=== RECORDS PROVIDED ===

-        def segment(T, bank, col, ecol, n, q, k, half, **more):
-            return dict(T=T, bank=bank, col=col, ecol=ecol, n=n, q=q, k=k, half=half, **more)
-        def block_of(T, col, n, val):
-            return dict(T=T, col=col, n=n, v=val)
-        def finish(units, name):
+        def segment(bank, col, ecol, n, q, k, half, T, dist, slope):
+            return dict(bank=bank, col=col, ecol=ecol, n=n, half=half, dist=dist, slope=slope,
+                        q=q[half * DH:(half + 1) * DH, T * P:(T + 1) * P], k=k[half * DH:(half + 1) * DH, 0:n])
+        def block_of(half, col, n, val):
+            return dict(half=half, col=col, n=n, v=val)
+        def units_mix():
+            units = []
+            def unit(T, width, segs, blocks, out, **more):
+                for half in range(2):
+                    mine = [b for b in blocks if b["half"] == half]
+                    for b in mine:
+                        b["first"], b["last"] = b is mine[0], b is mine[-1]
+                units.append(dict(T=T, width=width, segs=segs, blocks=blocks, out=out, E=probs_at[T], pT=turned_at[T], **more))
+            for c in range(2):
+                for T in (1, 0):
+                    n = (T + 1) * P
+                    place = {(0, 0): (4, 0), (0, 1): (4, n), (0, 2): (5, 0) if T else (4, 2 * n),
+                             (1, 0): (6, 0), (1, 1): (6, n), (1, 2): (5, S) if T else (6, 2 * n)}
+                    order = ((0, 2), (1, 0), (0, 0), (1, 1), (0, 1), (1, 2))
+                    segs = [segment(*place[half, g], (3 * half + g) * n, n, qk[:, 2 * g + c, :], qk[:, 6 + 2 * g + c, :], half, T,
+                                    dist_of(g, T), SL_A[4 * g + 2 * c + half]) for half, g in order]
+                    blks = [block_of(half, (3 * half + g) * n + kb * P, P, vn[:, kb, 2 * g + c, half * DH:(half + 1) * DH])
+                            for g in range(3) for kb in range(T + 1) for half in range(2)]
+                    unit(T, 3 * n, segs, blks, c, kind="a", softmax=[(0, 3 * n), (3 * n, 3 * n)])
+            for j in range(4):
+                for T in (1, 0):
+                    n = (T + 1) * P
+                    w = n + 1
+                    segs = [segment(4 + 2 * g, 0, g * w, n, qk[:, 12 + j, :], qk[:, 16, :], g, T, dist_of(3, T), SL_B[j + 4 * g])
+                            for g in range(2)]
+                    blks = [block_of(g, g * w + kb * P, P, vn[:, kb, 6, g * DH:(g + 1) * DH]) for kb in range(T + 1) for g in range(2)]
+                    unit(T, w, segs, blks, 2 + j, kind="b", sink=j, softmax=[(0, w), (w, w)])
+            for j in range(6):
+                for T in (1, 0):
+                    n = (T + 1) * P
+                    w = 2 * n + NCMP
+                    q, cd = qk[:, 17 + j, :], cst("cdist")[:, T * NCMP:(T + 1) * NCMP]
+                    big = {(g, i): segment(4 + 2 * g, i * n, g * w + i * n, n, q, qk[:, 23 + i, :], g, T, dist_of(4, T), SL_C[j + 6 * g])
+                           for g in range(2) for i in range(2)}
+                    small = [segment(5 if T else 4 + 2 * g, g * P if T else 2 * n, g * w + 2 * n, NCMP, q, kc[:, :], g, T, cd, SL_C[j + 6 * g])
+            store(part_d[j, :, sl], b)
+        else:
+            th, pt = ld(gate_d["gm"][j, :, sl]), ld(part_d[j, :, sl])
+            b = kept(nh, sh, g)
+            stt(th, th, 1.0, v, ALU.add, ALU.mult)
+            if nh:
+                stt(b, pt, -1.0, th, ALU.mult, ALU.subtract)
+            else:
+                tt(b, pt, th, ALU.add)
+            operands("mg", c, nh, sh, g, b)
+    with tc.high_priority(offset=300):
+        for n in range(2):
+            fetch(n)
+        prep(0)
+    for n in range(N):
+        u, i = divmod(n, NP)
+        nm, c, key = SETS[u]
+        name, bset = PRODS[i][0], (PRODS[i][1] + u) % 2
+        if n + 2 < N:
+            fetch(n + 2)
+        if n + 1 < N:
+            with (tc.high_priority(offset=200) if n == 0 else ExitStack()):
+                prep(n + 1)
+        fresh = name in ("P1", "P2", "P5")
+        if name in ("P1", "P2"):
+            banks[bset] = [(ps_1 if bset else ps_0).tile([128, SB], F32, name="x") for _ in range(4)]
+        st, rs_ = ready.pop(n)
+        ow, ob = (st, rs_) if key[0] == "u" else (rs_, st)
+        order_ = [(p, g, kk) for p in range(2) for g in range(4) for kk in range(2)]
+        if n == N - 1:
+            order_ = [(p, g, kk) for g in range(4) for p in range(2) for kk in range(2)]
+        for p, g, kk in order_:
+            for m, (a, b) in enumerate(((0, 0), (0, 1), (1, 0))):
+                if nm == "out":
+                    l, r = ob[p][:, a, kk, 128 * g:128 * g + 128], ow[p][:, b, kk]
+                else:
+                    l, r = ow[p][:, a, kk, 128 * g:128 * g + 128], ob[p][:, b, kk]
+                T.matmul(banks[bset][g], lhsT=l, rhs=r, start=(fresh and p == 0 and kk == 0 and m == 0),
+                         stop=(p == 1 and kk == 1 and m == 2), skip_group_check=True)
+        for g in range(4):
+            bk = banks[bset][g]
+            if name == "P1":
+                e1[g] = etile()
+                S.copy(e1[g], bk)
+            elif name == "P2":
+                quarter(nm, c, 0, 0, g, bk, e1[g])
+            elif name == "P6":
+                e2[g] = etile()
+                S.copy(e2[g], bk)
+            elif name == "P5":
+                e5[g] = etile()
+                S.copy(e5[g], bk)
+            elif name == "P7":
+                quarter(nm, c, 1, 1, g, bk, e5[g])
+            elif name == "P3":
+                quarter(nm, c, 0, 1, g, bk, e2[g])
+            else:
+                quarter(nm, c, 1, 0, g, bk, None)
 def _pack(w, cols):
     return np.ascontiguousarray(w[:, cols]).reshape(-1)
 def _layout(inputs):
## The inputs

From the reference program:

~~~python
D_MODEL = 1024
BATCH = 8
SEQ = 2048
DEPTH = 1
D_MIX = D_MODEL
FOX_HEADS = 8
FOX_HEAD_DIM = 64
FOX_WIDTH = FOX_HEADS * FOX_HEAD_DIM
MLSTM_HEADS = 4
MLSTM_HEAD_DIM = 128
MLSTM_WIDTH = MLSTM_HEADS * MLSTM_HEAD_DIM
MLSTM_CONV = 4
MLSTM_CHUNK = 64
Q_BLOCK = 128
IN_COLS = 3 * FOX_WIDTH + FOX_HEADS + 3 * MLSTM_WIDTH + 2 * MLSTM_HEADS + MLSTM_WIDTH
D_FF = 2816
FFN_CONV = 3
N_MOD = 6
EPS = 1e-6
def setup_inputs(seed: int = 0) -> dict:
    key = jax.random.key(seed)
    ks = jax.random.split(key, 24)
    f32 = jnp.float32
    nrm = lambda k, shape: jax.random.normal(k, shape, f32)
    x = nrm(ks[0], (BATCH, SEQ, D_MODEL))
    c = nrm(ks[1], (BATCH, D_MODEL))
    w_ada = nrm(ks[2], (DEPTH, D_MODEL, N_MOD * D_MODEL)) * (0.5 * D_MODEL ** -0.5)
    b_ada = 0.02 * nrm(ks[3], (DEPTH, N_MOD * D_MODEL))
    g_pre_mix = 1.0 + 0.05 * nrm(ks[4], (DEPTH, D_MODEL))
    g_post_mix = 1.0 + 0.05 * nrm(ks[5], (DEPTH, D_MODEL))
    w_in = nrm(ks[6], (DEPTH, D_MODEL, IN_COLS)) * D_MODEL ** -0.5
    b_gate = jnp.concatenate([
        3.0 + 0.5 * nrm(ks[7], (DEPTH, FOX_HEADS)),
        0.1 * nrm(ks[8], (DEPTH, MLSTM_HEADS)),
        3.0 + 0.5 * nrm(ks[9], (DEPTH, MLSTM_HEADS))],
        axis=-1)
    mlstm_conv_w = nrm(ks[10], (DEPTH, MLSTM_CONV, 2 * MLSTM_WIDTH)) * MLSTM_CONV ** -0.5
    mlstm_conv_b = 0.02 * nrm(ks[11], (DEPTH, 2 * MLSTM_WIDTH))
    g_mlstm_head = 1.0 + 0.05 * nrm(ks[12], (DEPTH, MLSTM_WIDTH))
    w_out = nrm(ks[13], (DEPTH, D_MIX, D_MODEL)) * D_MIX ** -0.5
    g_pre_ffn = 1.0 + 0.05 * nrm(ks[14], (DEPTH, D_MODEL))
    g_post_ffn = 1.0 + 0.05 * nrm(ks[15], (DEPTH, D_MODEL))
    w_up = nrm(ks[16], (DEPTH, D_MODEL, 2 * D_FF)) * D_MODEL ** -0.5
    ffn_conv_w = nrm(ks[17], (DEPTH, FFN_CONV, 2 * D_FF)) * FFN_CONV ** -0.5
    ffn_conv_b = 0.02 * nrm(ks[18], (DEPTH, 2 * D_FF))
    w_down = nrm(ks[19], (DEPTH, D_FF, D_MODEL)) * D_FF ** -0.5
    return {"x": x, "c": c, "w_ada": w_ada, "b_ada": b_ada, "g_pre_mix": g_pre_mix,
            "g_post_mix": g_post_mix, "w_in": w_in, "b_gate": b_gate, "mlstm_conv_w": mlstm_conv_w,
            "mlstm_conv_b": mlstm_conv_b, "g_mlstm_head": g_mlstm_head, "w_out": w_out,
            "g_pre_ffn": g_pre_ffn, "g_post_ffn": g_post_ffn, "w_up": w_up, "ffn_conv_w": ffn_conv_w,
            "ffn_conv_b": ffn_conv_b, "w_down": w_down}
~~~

===

# [PROBLEM DETAILS]
Among the records above, which lines hold the word "mult"? Copy each one.

# [TASK RESULT]
+            stt(th, th, 1.0, v, ALU.add, ALU.mult)
+                stt(b, pt, -1.0, th, ALU.mult, ALU.subtract)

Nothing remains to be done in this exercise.